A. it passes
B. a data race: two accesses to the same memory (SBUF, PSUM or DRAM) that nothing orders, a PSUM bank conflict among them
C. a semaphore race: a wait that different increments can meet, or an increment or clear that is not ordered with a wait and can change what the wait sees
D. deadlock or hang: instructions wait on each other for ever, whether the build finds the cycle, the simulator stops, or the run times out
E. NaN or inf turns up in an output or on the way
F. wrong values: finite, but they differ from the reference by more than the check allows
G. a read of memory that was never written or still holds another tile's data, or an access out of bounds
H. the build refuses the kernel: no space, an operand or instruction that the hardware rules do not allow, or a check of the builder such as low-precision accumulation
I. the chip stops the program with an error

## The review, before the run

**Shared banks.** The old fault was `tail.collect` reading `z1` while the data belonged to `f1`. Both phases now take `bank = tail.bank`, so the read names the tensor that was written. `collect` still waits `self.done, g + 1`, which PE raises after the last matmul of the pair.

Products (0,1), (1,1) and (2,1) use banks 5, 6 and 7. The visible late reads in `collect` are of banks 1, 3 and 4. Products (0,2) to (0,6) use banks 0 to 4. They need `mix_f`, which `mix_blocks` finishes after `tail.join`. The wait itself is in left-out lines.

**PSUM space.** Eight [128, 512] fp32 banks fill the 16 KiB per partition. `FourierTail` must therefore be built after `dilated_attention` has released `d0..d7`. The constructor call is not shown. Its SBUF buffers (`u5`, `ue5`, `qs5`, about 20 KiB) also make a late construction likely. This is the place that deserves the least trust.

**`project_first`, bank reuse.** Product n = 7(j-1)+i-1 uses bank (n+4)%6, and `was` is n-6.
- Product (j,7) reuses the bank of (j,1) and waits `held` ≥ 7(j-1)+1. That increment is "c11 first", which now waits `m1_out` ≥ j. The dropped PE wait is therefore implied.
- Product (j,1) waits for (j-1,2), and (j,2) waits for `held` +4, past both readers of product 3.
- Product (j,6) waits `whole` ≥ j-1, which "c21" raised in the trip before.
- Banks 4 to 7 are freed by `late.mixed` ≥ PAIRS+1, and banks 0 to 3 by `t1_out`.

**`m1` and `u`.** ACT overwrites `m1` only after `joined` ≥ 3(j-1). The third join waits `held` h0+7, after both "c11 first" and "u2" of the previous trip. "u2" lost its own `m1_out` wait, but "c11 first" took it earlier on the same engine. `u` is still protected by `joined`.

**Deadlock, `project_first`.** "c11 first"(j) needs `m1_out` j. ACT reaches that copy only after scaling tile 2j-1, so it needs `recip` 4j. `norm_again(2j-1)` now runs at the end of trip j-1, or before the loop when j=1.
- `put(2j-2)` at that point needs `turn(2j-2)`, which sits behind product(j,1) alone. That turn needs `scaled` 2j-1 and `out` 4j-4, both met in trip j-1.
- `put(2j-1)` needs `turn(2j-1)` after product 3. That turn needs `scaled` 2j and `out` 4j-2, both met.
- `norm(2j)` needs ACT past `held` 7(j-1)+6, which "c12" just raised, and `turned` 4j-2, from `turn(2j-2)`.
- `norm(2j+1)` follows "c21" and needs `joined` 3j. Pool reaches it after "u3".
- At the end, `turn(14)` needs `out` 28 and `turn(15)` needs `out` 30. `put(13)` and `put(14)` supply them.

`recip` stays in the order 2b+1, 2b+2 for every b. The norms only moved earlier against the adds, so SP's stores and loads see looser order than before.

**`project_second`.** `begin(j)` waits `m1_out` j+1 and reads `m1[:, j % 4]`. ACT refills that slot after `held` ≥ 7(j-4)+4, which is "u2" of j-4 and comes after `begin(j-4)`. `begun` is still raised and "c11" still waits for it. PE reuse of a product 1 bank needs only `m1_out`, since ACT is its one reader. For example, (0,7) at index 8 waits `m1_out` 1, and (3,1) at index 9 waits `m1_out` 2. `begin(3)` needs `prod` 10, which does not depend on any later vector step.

+ + +

**DIRECTIONS:** Give back the complete data, each line unchanged.

**SOLUTION:**
A. it passes
B. a data race: two accesses to the same memory (SBUF, PSUM or DRAM) that nothing orders, a PSUM bank conflict among them
C. a semaphore race: a wait that different increments can meet, or an increment or clear that is not ordered with a wait and can change what the wait sees
D. deadlock or hang: instructions wait on each other for ever, whether the build finds the cycle, the simulator stops, or the run times out
E. NaN or inf turns up in an output or on the way
F. wrong values: finite, but they differ from the reference by more than the check allows
G. a read of memory that was never written or still holds another tile's data, or an access out of bounds
H. the build refuses the kernel: no space, an operand or instruction that the hardware rules do not allow, or a check of the builder such as low-precision accumulation
I. the chip stops the program with an error

## The review, before the run

**Shared banks.** The old fault was `tail.collect` reading `z1` while the data belonged to `f1`. Both phases now take `bank = tail.bank`, so the read names the tensor that was written. `collect` still waits `self.done, g + 1`, which PE raises after the last matmul of the pair.

Products (0,1), (1,1) and (2,1) use banks 5, 6 and 7. The visible late reads in `collect` are of banks 1, 3 and 4. Products (0,2) to (0,6) use banks 0 to 4. They need `mix_f`, which `mix_blocks` finishes after `tail.join`. The wait itself is in left-out lines.

**PSUM space.** Eight [128, 512] fp32 banks fill the 16 KiB per partition. `FourierTail` must therefore be built after `dilated_attention` has released `d0..d7`. The constructor call is not shown. Its SBUF buffers (`u5`, `ue5`, `qs5`, about 20 KiB) also make a late construction likely. This is the place that deserves the least trust.

**`project_first`, bank reuse.** Product n = 7(j-1)+i-1 uses bank (n+4)%6, and `was` is n-6.
- Product (j,7) reuses the bank of (j,1) and waits `held` ≥ 7(j-1)+1. That increment is "c11 first", which now waits `m1_out` ≥ j. The dropped PE wait is therefore implied.
- Product (j,1) waits for (j-1,2), and (j,2) waits for `held` +4, past both readers of product 3.
- Product (j,6) waits `whole` ≥ j-1, which "c21" raised in the trip before.
- Banks 4 to 7 are freed by `late.mixed` ≥ PAIRS+1, and banks 0 to 3 by `t1_out`.

**`m1` and `u`.** ACT overwrites `m1` only after `joined` ≥ 3(j-1). The third join waits `held` h0+7, after both "c11 first" and "u2" of the previous trip. "u2" lost its own `m1_out` wait, but "c11 first" took it earlier on the same engine. `u` is still protected by `joined`.

**Deadlock, `project_first`.** "c11 first"(j) needs `m1_out` j. ACT reaches that copy only after scaling tile 2j-1, so it needs `recip` 4j. `norm_again(2j-1)` now runs at the end of trip j-1, or before the loop when j=1.
- `put(2j-2)` at that point needs `turn(2j-2)`, which sits behind product(j,1) alone. That turn needs `scaled` 2j-1 and `out` 4j-4, both met in trip j-1.
- `put(2j-1)` needs `turn(2j-1)` after product 3. That turn needs `scaled` 2j and `out` 4j-2, both met.
- `norm(2j)` needs ACT past `held` 7(j-1)+6, which "c12" just raised, and `turned` 4j-2, from `turn(2j-2)`.
- `norm(2j+1)` follows "c21" and needs `joined` 3j. Pool reaches it after "u3".
- At the end, `turn(14)` needs `out` 28 and `turn(15)` needs `out` 30. `put(13)` and `put(14)` supply them.

`recip` stays in the order 2b+1, 2b+2 for every b. The norms only moved earlier against the adds, so SP's stores and loads see looser order than before.

**`project_second`.** `begin(j)` waits `m1_out` j+1 and reads `m1[:, j % 4]`. ACT refills that slot after `held` ≥ 7(j-4)+4, which is "u2" of j-4 and comes after `begin(j-4)`. `begun` is still raised and "c11" still waits for it. PE reuse of a product 1 bank needs only `m1_out`, since ACT is its one reader. For example, (0,7) at index 8 waits `m1_out` 1, and (3,1) at index 9 waits `m1_out` 2. `begin(3)` needs `prod` 10, which does not depend on any later vector step.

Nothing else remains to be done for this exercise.